#### EXTRACTED INFORMATION

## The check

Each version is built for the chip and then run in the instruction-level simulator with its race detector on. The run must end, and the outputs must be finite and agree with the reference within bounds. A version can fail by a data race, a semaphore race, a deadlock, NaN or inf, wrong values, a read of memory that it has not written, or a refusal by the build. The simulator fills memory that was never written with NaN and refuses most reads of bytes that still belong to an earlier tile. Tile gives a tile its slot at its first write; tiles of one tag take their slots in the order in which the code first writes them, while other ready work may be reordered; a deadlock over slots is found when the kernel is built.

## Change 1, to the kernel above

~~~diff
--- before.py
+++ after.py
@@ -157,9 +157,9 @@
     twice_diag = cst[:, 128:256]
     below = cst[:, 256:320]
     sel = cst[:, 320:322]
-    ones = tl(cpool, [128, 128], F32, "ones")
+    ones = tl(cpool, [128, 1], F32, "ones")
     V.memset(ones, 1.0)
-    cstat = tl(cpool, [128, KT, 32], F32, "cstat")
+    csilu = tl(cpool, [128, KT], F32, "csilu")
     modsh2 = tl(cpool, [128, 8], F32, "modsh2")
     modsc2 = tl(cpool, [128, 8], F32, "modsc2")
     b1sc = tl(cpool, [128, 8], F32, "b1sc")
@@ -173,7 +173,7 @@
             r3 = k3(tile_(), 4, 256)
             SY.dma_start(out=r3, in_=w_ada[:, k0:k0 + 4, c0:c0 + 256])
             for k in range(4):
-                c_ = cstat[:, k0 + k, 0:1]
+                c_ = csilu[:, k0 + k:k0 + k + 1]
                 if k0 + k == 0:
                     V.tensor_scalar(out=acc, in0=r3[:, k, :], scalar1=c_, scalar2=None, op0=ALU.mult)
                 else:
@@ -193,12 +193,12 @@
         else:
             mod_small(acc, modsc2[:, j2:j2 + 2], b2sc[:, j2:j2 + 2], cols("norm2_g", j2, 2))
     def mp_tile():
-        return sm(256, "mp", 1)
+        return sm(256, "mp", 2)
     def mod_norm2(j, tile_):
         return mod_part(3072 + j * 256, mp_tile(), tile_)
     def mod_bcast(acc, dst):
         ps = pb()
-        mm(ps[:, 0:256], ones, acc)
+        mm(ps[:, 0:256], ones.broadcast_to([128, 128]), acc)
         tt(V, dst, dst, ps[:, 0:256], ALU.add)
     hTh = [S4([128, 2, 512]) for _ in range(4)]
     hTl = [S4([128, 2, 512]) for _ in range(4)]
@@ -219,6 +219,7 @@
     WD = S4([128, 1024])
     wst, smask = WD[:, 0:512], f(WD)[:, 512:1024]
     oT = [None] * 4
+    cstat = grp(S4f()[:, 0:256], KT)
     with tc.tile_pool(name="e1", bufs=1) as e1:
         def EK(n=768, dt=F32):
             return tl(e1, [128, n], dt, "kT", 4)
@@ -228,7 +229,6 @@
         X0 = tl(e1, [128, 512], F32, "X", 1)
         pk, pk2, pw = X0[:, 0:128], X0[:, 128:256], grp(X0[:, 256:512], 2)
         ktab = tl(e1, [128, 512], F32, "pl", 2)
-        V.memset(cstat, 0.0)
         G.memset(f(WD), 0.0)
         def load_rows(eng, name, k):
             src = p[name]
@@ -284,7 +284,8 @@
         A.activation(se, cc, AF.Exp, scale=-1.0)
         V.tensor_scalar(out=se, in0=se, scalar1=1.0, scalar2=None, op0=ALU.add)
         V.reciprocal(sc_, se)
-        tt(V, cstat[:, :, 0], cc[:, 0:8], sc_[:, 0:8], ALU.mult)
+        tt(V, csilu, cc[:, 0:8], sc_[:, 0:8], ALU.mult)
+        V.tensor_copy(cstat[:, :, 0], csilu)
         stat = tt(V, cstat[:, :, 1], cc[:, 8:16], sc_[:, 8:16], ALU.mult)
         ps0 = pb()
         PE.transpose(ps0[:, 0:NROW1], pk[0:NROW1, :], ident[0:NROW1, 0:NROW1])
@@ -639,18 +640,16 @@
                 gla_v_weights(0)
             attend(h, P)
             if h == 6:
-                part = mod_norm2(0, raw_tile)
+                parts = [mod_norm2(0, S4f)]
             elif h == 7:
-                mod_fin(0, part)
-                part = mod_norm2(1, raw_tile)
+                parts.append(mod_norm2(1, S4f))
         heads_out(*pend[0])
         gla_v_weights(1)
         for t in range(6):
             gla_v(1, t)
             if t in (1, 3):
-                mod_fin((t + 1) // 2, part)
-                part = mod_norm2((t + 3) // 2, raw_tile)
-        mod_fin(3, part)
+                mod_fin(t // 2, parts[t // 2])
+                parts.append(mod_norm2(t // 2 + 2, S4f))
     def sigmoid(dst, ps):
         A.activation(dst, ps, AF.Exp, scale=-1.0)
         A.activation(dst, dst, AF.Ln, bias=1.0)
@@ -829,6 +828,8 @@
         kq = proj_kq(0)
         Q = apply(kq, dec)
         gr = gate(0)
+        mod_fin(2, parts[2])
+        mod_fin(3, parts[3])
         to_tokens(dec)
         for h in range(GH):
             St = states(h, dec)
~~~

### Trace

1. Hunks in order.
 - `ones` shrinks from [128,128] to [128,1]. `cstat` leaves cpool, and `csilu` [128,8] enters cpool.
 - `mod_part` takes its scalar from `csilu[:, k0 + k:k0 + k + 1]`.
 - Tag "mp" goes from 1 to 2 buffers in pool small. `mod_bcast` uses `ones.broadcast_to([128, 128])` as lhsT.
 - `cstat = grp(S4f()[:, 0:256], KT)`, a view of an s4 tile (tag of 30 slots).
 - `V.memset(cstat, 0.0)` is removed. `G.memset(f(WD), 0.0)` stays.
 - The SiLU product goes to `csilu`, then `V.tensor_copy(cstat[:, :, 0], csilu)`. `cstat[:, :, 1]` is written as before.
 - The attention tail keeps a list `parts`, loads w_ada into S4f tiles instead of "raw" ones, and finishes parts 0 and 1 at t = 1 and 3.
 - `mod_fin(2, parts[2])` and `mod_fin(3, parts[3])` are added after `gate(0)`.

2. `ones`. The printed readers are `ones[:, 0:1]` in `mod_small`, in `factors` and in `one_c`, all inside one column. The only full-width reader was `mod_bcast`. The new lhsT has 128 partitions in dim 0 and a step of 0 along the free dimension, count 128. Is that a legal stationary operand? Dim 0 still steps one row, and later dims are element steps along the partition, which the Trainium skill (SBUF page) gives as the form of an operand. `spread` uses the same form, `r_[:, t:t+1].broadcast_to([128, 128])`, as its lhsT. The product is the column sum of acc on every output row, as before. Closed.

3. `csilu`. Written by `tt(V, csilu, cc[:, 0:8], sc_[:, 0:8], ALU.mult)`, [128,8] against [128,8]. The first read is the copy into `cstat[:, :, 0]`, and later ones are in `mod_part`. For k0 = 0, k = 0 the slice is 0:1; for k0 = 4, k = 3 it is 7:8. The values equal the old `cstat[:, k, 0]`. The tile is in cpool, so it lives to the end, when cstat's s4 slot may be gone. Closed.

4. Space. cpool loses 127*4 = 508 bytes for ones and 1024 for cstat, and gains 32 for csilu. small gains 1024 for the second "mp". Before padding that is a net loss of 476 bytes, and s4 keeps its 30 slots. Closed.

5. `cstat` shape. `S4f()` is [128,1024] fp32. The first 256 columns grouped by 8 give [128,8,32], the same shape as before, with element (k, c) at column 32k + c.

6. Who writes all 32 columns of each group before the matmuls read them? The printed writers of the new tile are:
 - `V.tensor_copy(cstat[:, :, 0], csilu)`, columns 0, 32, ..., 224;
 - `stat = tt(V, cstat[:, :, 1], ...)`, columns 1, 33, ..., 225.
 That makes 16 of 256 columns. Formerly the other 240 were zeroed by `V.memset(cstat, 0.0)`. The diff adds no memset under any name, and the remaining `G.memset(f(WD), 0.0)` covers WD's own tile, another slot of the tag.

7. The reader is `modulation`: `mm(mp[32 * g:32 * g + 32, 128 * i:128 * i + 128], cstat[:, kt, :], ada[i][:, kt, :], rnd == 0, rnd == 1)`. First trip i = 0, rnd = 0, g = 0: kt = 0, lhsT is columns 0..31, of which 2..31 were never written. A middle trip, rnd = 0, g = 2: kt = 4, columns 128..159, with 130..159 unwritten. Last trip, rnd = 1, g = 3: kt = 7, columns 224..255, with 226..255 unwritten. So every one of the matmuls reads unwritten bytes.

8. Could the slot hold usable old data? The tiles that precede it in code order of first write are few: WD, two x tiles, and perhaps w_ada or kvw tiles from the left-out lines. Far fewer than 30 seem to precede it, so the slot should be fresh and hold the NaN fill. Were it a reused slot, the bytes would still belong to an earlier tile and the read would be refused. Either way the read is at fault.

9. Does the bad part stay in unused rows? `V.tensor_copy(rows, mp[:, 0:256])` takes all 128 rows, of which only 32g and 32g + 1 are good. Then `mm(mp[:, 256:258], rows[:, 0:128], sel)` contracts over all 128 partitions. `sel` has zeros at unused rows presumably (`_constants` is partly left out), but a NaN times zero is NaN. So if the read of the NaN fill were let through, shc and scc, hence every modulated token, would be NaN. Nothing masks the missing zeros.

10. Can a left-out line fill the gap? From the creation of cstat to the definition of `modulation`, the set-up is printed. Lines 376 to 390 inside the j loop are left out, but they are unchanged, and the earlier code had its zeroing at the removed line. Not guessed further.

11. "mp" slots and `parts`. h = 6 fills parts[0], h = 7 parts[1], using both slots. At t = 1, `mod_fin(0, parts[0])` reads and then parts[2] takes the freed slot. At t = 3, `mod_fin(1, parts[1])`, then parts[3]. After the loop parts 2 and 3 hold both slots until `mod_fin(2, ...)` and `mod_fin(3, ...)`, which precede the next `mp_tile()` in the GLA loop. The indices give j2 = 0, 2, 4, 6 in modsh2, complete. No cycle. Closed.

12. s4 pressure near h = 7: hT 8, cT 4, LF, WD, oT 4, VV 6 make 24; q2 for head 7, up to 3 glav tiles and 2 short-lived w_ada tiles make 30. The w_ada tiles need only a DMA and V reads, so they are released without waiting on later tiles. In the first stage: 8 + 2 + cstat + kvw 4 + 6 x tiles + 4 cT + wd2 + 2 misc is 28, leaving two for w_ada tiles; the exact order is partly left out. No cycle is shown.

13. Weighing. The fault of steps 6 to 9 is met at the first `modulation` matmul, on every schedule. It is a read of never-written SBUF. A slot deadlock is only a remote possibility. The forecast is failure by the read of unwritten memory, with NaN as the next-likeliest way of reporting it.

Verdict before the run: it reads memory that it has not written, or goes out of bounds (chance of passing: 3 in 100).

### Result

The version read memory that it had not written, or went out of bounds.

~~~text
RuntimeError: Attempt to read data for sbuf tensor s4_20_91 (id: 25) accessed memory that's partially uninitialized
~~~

########

TASK: From the records above, transcribe without alteration every line from the one with "0:256], ones, acc)" to the one with "A.activation(se, cc, AF.Exp, scale=-1.0)", inclusive.

EXPECTED ANSWER:
-        mm(ps[:, 0:256], ones, acc)
+        mm(ps[:, 0:256], ones.broadcast_to([128, 128]), acc)
         tt(V, dst, dst, ps[:, 0:256], ALU.add)
     hTh = [S4([128, 2, 512]) for _ in range(4)]
     hTl = [S4([128, 2, 512]) for _ in range(4)]
@@ -219,6 +219,7 @@
     WD = S4([128, 1024])
     wst, smask = WD[:, 0:512], f(WD)[:, 512:1024]
     oT = [None] * 4
+    cstat = grp(S4f()[:, 0:256], KT)
     with tc.tile_pool(name="e1", bufs=1) as e1:
         def EK(n=768, dt=F32):
             return tl(e1, [128, n], dt, "kT", 4)
@@ -228,7 +229,6 @@
         X0 = tl(e1, [128, 512], F32, "X", 1)
         pk, pk2, pw = X0[:, 0:128], X0[:, 128:256], grp(X0[:, 256:512], 2)
         ktab = tl(e1, [128, 512], F32, "pl", 2)
-        V.memset(cstat, 0.0)
         G.memset(f(WD), 0.0)
         def load_rows(eng, name, k):
             src = p[name]
@@ -284,7 +284,8 @@
         A.activation(se, cc, AF.Exp, scale=-1.0)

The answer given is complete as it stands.